• What is needed:
Hunt through the entries for the word "written" and copy each line in which it appears.

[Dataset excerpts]
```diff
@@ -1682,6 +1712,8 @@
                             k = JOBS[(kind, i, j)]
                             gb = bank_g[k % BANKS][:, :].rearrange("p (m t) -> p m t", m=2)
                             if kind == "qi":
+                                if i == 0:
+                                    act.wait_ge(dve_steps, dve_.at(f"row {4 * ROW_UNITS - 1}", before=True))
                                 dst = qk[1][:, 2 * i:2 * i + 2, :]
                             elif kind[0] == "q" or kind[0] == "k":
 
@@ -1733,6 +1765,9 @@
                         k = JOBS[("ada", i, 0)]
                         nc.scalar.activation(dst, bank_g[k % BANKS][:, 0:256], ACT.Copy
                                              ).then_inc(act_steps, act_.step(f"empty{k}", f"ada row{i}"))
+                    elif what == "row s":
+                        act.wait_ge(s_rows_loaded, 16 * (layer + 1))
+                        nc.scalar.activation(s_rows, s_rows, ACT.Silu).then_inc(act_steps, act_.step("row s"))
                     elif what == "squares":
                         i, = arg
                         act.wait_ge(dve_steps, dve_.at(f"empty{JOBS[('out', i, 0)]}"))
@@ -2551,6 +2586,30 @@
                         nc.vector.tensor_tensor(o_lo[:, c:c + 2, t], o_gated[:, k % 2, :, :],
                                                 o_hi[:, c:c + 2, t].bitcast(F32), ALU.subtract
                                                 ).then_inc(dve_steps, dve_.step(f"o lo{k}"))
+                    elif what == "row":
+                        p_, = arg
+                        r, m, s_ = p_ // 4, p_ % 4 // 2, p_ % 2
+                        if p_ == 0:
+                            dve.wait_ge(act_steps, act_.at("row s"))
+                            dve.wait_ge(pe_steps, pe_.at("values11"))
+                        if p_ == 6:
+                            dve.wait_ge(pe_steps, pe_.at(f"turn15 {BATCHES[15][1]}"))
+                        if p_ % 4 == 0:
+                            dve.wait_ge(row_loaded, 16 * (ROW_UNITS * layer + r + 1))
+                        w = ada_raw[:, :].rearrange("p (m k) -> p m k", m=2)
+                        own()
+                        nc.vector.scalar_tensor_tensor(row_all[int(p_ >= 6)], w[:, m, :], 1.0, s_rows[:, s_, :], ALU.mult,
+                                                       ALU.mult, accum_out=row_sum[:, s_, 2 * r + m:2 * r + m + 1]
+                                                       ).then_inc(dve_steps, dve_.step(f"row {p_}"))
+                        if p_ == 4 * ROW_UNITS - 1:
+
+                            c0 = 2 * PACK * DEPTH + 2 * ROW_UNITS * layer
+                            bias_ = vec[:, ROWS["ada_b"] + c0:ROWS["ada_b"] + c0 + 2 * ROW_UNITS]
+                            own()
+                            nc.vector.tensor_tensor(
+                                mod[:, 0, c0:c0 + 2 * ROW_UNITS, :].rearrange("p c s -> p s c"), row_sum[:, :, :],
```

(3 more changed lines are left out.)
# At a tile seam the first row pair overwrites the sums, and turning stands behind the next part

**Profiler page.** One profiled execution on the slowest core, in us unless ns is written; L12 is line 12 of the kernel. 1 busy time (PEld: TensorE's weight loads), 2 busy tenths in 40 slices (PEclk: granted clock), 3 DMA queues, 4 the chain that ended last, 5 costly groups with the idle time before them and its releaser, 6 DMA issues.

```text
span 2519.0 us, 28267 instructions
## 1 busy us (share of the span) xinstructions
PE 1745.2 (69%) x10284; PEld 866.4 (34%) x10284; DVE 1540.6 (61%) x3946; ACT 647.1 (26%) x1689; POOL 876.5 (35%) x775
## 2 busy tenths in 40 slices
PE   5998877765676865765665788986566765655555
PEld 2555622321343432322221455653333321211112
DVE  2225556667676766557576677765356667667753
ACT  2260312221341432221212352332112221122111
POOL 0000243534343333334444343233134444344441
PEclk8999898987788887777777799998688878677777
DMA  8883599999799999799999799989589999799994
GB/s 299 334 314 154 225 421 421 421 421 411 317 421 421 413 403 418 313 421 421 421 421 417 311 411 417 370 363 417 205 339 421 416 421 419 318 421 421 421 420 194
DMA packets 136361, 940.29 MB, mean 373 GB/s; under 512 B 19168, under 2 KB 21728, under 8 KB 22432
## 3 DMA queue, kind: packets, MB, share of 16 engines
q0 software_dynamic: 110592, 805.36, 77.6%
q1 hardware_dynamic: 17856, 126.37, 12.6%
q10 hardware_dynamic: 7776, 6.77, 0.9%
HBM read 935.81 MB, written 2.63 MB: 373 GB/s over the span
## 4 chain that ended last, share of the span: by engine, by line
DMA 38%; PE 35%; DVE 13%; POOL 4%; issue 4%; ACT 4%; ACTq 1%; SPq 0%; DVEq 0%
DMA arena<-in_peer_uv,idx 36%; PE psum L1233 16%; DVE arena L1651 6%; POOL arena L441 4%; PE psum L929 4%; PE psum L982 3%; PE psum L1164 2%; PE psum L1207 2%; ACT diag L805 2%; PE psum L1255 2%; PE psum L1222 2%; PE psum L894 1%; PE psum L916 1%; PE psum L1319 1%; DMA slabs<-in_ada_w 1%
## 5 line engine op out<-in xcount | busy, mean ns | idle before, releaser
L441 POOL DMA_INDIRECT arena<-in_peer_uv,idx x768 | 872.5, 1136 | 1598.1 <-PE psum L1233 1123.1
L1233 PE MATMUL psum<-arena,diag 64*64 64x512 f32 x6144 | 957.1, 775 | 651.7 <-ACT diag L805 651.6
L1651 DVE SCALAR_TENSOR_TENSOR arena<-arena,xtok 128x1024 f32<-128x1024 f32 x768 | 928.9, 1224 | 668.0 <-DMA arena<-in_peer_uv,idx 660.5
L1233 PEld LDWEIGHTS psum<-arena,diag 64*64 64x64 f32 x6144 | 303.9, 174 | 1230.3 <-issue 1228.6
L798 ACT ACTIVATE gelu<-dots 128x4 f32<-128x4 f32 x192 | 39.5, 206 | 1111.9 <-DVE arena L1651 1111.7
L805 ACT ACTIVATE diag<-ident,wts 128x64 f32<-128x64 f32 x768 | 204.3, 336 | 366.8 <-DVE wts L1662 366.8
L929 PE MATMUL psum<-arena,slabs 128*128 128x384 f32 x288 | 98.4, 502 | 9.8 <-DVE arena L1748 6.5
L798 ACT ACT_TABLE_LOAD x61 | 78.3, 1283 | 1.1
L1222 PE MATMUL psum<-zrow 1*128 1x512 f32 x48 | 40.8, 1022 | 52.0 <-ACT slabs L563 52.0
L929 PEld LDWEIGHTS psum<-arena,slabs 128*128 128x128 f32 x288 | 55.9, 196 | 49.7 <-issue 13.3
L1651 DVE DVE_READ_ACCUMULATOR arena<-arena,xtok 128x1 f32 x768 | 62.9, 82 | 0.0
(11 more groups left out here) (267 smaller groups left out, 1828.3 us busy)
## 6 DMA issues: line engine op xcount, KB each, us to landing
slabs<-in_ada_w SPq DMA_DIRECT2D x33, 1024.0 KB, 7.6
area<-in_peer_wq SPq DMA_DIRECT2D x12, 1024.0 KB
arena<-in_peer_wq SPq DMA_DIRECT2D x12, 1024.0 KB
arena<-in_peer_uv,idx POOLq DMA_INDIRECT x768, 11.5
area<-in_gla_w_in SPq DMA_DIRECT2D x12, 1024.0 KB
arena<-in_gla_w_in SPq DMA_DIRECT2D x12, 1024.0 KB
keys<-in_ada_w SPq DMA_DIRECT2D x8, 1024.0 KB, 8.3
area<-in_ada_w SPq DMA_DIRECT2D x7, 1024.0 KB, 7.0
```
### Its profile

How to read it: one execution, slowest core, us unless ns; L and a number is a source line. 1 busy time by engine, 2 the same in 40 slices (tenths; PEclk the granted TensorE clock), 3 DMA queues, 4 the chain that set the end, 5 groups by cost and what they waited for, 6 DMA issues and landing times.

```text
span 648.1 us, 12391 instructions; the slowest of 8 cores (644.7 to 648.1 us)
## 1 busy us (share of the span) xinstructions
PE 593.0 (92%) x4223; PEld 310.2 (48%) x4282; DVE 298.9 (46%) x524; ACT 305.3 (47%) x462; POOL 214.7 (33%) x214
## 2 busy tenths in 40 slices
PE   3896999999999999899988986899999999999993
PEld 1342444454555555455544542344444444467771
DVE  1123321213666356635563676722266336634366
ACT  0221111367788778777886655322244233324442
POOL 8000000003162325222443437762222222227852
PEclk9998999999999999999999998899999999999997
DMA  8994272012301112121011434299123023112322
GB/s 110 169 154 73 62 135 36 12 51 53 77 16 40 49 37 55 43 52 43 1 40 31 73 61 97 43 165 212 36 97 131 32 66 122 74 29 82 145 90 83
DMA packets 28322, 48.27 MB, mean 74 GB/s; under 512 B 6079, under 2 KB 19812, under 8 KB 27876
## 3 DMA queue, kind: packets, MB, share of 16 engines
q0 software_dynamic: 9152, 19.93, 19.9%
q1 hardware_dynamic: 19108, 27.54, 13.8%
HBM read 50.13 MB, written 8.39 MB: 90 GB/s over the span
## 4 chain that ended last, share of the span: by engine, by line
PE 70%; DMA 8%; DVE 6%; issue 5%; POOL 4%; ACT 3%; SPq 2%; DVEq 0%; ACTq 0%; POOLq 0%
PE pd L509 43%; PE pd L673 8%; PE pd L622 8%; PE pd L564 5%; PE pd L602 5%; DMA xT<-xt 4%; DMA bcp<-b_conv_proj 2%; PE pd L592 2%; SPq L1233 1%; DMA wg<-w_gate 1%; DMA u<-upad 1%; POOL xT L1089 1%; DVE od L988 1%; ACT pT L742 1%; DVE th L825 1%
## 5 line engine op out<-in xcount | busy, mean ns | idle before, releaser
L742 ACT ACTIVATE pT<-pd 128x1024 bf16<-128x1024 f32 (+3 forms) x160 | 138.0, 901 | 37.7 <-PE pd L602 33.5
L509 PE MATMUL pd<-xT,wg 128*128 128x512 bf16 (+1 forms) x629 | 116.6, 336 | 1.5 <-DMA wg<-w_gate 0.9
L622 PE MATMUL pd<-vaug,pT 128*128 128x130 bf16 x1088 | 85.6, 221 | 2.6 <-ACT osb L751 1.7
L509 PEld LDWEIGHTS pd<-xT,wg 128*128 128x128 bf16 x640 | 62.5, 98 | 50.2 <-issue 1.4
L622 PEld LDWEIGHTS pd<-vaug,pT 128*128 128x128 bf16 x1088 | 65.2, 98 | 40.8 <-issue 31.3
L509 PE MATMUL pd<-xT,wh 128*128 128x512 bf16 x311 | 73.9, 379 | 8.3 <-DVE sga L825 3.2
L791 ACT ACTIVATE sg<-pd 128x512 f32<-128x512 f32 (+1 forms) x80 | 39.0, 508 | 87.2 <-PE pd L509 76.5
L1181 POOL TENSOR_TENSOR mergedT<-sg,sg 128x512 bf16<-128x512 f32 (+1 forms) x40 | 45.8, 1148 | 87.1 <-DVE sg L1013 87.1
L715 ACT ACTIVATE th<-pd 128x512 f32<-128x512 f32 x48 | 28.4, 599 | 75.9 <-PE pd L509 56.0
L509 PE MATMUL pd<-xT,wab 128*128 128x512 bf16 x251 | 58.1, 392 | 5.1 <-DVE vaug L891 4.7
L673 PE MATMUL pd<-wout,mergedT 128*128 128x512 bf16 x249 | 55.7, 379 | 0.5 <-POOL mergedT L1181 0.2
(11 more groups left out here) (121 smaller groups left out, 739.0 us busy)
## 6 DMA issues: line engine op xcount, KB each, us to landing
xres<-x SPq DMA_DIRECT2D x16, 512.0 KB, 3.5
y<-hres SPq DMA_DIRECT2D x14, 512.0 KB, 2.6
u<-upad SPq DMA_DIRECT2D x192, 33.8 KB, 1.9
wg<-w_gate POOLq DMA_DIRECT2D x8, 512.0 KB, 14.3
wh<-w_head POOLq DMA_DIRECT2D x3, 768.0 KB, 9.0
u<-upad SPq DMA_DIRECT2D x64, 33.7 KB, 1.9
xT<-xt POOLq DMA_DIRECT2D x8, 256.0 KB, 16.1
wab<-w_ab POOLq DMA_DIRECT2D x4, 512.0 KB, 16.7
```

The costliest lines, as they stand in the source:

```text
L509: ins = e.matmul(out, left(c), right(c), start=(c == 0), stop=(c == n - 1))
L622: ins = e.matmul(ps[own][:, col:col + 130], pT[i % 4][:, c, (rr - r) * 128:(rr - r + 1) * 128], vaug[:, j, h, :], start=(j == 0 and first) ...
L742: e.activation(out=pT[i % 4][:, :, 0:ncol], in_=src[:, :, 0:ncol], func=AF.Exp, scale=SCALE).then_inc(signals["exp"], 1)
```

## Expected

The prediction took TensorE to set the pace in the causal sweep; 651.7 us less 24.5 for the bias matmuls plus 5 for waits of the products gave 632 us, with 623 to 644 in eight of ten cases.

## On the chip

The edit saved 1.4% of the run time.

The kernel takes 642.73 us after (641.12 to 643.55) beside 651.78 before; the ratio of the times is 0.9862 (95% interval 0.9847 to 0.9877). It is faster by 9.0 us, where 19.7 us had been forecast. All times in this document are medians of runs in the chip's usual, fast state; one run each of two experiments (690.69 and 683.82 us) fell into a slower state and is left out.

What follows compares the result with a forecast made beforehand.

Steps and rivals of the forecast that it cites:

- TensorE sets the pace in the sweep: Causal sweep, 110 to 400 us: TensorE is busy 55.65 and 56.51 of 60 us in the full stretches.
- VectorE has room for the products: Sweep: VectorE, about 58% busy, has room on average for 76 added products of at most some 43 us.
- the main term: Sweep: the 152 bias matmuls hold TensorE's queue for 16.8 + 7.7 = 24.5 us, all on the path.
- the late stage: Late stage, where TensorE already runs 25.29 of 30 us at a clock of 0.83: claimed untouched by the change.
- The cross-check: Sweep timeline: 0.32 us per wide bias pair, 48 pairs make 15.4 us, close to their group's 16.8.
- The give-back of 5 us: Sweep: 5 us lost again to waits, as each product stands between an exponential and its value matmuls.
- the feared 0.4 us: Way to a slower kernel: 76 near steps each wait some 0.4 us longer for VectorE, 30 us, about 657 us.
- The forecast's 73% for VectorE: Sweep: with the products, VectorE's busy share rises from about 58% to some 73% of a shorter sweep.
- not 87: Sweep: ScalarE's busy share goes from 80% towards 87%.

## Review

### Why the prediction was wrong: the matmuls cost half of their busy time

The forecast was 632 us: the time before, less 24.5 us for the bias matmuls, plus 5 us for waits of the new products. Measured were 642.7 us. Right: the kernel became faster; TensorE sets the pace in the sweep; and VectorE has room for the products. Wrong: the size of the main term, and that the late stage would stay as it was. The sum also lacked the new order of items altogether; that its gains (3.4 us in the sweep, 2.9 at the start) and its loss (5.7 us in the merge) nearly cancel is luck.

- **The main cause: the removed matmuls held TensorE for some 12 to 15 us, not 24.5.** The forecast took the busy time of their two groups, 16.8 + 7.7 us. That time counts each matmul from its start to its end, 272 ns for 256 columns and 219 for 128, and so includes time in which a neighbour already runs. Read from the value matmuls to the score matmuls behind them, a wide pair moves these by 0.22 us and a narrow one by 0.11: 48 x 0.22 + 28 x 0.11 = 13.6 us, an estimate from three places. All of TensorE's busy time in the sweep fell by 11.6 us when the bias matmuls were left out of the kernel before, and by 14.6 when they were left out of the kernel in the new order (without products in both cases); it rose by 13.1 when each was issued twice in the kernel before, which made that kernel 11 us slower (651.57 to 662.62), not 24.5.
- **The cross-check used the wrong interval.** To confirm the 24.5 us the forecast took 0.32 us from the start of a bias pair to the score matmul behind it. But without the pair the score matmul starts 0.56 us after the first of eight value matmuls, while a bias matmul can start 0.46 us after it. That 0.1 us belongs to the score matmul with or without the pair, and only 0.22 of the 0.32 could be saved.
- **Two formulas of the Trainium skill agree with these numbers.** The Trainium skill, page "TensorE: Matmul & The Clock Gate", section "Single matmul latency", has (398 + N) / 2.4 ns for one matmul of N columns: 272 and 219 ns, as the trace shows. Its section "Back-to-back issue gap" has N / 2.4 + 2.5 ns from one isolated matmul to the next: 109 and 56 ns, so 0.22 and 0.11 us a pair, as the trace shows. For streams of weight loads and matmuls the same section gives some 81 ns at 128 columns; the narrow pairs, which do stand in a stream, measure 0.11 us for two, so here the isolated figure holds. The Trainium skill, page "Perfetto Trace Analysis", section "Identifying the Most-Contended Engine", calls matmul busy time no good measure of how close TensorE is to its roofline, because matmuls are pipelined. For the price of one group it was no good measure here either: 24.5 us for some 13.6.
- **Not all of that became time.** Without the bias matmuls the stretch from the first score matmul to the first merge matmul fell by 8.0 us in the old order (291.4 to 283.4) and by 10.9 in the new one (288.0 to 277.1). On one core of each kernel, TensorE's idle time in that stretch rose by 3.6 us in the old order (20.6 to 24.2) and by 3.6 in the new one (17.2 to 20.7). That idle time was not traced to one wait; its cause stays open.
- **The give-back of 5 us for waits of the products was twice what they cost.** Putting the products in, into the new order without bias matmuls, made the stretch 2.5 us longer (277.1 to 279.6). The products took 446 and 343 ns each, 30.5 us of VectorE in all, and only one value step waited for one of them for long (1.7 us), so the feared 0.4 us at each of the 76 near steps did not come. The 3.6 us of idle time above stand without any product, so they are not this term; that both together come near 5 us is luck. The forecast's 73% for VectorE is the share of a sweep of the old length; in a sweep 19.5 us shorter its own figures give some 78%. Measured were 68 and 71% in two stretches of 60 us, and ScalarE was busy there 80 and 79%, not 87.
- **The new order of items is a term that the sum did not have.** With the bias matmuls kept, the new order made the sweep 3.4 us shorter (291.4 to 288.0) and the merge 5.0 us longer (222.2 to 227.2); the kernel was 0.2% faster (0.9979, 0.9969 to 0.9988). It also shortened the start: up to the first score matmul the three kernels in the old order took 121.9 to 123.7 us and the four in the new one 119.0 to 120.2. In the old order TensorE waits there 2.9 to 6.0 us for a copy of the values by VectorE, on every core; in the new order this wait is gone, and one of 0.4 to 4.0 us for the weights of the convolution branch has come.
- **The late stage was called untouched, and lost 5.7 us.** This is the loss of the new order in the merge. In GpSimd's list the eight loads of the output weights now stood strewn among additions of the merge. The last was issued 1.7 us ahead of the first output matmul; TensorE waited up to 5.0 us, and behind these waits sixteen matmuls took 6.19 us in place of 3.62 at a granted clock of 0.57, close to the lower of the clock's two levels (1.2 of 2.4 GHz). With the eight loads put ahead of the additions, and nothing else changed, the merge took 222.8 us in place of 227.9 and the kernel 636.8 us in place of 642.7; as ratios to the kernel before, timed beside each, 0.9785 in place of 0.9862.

• Expected answer:
**Profiler page.** One profiled execution on the slowest core, in us unless ns is written; L12 is line 12 of the kernel. 1 busy time (PEld: TensorE's weight loads), 2 busy tenths in 40 slices (PEclk: granted clock), 3 DMA queues, 4 the chain that ended last, 5 costly groups with the idle time before them and its releaser, 6 DMA issues.
HBM read 935.81 MB, written 2.63 MB: 373 GB/s over the span
HBM read 50.13 MB, written 8.39 MB: 90 GB/s over the span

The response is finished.